Instructions for the task — In the listing below, the lines starting with the line with "# ... lines 912 to 920 left out" and going on through the line with "ws = [front_unit(u + j, D, 2)" are to be reproduced exactly, and only those.

Data section —

○ ○ ○ ○ ○ ○ ○

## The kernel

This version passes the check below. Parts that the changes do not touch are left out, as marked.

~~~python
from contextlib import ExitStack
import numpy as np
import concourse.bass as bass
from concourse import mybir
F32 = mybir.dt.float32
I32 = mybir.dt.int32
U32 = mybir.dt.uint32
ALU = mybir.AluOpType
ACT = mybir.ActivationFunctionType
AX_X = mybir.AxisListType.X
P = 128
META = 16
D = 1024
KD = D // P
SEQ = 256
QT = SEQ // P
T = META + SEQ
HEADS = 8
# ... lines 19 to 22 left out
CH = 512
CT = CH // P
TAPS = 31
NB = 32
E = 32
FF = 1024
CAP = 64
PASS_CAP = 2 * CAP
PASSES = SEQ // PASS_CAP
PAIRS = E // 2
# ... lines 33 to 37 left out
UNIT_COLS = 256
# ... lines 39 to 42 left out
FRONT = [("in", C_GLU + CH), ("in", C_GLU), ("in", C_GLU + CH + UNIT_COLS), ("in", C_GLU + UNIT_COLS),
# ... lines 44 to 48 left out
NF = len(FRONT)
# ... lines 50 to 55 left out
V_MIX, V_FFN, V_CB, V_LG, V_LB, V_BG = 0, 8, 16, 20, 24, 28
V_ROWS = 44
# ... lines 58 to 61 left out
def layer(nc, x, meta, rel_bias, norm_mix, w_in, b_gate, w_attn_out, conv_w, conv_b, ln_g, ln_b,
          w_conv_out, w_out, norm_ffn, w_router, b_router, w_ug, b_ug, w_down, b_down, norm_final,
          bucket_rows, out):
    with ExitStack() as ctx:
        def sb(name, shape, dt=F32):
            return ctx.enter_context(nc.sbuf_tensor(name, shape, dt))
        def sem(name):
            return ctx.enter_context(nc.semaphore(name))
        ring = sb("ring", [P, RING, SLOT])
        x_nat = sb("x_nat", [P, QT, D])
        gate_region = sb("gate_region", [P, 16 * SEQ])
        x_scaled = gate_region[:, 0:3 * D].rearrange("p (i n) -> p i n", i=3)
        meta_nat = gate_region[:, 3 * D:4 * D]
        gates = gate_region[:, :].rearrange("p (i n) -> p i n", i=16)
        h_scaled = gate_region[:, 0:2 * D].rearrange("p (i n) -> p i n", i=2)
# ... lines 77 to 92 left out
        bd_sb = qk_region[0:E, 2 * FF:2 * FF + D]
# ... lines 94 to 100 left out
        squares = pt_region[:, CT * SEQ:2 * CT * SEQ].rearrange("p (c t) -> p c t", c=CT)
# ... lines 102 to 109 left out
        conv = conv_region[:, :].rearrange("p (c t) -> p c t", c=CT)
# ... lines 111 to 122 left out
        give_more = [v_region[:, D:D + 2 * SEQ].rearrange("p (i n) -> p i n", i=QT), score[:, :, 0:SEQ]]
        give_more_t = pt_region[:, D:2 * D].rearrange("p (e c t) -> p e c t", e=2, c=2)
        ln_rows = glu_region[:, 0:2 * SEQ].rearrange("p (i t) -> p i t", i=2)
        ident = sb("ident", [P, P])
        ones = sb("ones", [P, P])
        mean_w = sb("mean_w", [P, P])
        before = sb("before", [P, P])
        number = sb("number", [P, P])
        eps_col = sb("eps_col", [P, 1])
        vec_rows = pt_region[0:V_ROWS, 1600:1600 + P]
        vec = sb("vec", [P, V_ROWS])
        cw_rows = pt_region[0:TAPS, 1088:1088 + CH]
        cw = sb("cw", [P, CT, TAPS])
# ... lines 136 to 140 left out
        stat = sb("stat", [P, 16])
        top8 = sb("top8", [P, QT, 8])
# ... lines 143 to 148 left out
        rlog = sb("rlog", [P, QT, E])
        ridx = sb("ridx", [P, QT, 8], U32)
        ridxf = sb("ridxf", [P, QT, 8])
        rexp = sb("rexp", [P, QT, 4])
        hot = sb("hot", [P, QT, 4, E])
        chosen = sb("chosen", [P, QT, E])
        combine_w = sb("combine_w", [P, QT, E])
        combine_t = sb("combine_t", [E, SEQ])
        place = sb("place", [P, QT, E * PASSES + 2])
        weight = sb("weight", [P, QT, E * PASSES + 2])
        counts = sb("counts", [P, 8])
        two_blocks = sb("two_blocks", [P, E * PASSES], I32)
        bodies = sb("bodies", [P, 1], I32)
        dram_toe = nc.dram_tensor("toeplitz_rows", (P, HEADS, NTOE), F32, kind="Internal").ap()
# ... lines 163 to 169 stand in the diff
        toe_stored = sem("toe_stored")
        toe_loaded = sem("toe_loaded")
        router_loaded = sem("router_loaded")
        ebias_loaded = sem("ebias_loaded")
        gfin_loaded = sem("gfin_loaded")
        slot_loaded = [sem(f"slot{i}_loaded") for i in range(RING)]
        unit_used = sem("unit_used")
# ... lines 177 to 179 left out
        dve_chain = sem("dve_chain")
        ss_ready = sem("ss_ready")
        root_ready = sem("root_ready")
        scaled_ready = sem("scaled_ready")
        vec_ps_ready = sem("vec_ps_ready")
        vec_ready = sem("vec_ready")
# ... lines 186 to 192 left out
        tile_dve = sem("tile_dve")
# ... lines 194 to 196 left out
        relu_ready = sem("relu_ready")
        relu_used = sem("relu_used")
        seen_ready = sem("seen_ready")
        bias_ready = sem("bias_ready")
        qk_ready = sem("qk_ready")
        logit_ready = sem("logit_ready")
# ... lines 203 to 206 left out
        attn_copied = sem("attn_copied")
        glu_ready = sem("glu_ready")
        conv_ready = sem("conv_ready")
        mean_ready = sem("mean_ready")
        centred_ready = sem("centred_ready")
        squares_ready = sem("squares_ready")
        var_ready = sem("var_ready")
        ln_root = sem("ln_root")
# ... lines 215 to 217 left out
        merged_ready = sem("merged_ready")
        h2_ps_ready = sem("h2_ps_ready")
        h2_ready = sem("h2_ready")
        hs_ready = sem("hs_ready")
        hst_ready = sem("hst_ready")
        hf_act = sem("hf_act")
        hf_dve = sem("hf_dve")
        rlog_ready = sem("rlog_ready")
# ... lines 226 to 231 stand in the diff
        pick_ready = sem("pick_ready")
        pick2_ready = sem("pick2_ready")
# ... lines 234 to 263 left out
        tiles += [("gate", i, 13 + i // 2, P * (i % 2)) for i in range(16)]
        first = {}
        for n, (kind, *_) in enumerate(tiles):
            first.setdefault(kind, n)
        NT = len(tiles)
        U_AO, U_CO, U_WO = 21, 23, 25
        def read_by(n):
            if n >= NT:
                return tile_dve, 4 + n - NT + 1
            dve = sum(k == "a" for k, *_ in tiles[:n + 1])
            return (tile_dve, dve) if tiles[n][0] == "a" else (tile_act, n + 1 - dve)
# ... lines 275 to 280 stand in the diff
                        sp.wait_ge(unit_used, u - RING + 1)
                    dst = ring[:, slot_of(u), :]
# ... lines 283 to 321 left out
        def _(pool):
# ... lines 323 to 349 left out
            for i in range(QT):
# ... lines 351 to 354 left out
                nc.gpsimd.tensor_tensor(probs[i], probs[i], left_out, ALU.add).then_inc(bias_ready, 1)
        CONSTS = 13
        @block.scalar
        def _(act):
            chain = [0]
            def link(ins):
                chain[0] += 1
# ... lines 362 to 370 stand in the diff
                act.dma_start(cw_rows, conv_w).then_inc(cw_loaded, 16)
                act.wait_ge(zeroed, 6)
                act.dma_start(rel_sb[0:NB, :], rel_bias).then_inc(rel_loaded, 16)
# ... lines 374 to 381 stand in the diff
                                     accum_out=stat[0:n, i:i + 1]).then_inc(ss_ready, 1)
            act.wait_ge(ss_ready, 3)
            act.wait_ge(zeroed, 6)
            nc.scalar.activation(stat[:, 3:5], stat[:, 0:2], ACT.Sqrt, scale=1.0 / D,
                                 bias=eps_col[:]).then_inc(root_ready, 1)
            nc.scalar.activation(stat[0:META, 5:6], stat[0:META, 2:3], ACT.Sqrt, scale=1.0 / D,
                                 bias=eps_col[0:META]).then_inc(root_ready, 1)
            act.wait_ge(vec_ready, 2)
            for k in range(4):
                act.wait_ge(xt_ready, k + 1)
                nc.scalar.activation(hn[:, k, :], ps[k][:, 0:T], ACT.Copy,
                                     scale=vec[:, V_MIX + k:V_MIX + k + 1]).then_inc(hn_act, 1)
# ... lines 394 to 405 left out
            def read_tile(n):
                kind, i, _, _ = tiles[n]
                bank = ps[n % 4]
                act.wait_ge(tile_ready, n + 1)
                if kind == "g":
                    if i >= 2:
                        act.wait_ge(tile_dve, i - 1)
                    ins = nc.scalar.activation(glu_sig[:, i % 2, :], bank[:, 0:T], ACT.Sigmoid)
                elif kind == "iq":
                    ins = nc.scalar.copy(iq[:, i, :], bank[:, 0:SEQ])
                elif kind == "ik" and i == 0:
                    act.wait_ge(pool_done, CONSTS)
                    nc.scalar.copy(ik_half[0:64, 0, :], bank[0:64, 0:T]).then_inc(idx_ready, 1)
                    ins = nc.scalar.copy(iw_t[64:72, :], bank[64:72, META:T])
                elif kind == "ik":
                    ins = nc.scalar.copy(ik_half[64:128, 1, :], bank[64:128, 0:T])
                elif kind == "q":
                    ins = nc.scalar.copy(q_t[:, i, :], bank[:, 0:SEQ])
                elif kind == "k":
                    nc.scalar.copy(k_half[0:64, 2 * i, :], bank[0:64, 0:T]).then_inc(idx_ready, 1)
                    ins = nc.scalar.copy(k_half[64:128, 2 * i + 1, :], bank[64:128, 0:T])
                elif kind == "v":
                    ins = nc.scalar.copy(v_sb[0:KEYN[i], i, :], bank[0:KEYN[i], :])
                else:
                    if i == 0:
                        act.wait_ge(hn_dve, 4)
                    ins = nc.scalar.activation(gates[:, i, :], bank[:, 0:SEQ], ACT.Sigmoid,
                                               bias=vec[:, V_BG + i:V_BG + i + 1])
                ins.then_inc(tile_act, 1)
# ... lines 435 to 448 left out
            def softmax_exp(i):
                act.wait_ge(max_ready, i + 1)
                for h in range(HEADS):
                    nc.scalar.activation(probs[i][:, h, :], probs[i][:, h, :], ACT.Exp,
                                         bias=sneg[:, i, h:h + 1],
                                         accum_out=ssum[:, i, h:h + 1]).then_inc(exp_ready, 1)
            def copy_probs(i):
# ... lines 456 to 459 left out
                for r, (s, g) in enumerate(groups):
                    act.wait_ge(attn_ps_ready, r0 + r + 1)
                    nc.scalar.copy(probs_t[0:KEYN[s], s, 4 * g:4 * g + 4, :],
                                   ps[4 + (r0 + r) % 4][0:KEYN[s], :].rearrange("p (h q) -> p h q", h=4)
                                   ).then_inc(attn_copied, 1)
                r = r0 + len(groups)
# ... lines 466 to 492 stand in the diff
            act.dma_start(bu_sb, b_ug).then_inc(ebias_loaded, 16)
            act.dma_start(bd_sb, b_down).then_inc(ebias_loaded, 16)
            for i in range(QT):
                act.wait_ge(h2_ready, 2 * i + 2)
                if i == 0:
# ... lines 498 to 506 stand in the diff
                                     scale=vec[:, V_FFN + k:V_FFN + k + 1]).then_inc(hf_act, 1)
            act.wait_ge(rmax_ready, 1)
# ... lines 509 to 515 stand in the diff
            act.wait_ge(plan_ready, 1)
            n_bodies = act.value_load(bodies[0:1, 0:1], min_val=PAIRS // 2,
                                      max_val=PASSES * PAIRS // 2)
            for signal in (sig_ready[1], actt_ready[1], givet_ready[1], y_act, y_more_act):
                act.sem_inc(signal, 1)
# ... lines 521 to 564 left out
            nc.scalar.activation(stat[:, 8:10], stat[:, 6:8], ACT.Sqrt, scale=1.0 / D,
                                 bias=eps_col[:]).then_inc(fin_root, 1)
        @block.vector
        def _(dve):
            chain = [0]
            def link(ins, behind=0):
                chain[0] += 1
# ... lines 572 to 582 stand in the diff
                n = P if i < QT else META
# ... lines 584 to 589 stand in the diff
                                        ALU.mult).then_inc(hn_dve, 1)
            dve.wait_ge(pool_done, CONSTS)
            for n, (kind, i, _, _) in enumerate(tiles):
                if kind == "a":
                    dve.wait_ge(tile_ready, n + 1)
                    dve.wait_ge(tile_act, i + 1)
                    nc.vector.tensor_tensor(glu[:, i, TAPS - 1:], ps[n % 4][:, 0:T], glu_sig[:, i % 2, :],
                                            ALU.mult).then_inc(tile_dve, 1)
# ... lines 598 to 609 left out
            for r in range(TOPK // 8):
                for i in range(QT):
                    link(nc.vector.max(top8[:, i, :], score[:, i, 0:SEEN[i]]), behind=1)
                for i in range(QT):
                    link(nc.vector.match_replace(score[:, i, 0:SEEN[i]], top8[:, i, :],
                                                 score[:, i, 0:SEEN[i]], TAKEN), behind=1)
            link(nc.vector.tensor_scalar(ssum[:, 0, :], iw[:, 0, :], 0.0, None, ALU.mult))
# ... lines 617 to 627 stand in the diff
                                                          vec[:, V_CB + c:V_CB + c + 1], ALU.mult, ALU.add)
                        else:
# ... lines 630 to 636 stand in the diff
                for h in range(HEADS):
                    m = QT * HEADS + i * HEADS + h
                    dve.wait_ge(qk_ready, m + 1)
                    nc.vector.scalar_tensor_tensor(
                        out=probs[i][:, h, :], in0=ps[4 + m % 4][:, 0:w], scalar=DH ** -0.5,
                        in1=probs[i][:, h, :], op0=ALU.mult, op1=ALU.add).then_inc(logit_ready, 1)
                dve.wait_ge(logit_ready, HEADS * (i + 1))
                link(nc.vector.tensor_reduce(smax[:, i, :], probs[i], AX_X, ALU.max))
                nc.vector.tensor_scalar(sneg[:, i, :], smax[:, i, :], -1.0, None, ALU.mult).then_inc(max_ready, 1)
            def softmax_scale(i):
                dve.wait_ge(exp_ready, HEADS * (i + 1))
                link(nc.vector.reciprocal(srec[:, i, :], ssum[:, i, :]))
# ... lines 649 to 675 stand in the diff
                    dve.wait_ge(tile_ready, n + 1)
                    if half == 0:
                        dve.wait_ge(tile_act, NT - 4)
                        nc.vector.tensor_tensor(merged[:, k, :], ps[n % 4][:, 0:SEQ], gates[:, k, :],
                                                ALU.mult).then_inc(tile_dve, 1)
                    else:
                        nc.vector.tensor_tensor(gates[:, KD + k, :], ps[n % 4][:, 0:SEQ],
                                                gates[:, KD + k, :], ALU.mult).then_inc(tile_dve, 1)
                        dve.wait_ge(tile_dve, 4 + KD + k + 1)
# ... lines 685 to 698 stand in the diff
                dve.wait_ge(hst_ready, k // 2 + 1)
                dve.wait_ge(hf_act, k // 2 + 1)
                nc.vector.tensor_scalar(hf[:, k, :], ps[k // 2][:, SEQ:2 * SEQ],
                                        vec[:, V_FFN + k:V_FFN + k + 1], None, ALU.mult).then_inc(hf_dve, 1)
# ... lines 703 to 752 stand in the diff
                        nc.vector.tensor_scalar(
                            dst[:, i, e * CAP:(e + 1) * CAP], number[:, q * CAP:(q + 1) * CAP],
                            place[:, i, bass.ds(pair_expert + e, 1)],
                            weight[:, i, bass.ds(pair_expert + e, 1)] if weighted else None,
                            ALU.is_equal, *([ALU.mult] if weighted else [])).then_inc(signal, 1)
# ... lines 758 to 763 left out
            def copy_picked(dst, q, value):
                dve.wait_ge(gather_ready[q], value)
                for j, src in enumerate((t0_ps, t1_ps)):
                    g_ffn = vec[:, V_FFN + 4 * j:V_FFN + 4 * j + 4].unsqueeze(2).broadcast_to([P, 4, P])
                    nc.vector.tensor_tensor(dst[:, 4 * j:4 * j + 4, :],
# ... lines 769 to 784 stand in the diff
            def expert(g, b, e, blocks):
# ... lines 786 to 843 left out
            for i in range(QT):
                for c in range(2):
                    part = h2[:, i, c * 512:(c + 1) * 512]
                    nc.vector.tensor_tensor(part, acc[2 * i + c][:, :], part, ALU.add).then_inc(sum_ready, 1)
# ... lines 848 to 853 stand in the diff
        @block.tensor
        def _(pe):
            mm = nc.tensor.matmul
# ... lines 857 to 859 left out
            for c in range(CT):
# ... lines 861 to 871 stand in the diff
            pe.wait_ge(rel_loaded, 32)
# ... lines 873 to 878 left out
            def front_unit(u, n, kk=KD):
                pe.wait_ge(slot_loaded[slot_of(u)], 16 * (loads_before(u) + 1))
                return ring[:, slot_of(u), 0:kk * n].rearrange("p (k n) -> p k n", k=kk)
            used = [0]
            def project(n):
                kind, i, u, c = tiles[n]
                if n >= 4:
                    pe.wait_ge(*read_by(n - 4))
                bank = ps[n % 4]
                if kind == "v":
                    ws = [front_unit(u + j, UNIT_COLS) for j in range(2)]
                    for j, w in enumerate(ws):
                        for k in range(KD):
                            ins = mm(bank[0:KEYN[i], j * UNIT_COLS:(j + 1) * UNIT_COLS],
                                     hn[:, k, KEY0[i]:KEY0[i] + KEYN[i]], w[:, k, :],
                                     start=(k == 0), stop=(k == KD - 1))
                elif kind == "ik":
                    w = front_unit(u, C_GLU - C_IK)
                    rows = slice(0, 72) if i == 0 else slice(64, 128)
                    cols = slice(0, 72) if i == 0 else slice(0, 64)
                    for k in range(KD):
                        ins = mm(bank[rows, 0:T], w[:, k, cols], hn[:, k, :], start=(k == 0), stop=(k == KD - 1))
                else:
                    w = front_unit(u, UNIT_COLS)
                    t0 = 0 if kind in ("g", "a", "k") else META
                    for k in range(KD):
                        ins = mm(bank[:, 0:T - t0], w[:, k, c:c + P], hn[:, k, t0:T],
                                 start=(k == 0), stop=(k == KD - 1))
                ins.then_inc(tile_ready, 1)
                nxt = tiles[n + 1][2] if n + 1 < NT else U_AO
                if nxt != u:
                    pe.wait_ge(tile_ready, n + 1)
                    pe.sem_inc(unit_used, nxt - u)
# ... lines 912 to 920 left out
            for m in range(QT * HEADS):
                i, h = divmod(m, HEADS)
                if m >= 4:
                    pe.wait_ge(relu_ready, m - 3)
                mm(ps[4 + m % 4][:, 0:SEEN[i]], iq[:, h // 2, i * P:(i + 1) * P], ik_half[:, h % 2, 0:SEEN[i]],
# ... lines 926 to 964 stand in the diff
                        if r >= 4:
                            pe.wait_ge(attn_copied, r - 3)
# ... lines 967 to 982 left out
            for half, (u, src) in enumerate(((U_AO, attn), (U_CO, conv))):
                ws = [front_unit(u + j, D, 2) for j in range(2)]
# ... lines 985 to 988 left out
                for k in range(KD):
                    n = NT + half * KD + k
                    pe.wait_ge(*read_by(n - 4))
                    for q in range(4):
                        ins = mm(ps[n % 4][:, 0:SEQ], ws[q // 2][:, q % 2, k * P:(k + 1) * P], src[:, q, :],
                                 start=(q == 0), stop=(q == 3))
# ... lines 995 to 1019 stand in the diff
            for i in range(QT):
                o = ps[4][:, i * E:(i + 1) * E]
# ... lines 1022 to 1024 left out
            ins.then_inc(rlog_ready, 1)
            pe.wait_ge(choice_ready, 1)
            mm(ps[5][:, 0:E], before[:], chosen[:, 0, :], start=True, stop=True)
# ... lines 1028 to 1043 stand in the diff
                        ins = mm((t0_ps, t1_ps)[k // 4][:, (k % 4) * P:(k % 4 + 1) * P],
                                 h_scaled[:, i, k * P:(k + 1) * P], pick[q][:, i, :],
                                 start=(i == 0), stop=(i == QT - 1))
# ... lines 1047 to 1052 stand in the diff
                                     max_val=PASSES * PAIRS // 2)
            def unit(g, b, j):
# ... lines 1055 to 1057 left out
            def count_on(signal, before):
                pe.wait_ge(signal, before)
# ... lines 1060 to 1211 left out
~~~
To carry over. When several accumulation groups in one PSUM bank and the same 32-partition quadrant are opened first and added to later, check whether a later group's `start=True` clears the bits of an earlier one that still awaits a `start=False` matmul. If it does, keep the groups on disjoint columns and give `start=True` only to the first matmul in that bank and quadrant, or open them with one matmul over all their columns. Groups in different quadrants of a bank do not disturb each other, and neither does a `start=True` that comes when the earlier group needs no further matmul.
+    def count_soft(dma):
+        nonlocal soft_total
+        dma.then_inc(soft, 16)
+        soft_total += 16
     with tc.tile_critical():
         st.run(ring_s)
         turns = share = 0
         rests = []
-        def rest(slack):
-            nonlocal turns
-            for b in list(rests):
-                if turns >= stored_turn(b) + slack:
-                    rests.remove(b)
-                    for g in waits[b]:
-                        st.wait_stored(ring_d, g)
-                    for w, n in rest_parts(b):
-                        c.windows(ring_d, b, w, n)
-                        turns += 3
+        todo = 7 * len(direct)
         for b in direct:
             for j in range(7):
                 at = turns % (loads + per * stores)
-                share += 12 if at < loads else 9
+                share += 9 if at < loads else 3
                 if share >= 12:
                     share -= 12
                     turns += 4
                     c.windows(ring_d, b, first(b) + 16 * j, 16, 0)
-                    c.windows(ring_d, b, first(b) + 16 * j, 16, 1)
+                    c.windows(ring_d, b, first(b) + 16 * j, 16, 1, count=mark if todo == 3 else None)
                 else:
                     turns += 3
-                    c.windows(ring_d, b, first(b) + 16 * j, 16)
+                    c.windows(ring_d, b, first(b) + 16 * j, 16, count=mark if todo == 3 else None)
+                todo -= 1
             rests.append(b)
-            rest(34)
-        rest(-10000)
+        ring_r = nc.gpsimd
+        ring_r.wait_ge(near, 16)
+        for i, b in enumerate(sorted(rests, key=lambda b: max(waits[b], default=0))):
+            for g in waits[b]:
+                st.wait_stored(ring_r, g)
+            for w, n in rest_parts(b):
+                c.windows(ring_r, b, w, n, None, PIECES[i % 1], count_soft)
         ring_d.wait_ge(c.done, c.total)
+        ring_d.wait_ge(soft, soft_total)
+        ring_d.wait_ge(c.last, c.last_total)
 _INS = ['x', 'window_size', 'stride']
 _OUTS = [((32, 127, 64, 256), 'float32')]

○ ○ ○ ○ ○ ○ ○

Task response —
# ... lines 912 to 920 left out
            for m in range(QT * HEADS):
                i, h = divmod(m, HEADS)
                if m >= 4:
                    pe.wait_ge(relu_ready, m - 3)
                mm(ps[4 + m % 4][:, 0:SEEN[i]], iq[:, h // 2, i * P:(i + 1) * P], ik_half[:, h % 2, 0:SEEN[i]],
# ... lines 926 to 964 stand in the diff
                        if r >= 4:
                            pe.wait_ge(attn_copied, r - 3)
# ... lines 967 to 982 left out
            for half, (u, src) in enumerate(((U_AO, attn), (U_CO, conv))):
                ws = [front_unit(u + j, D, 2) for j in range(2)]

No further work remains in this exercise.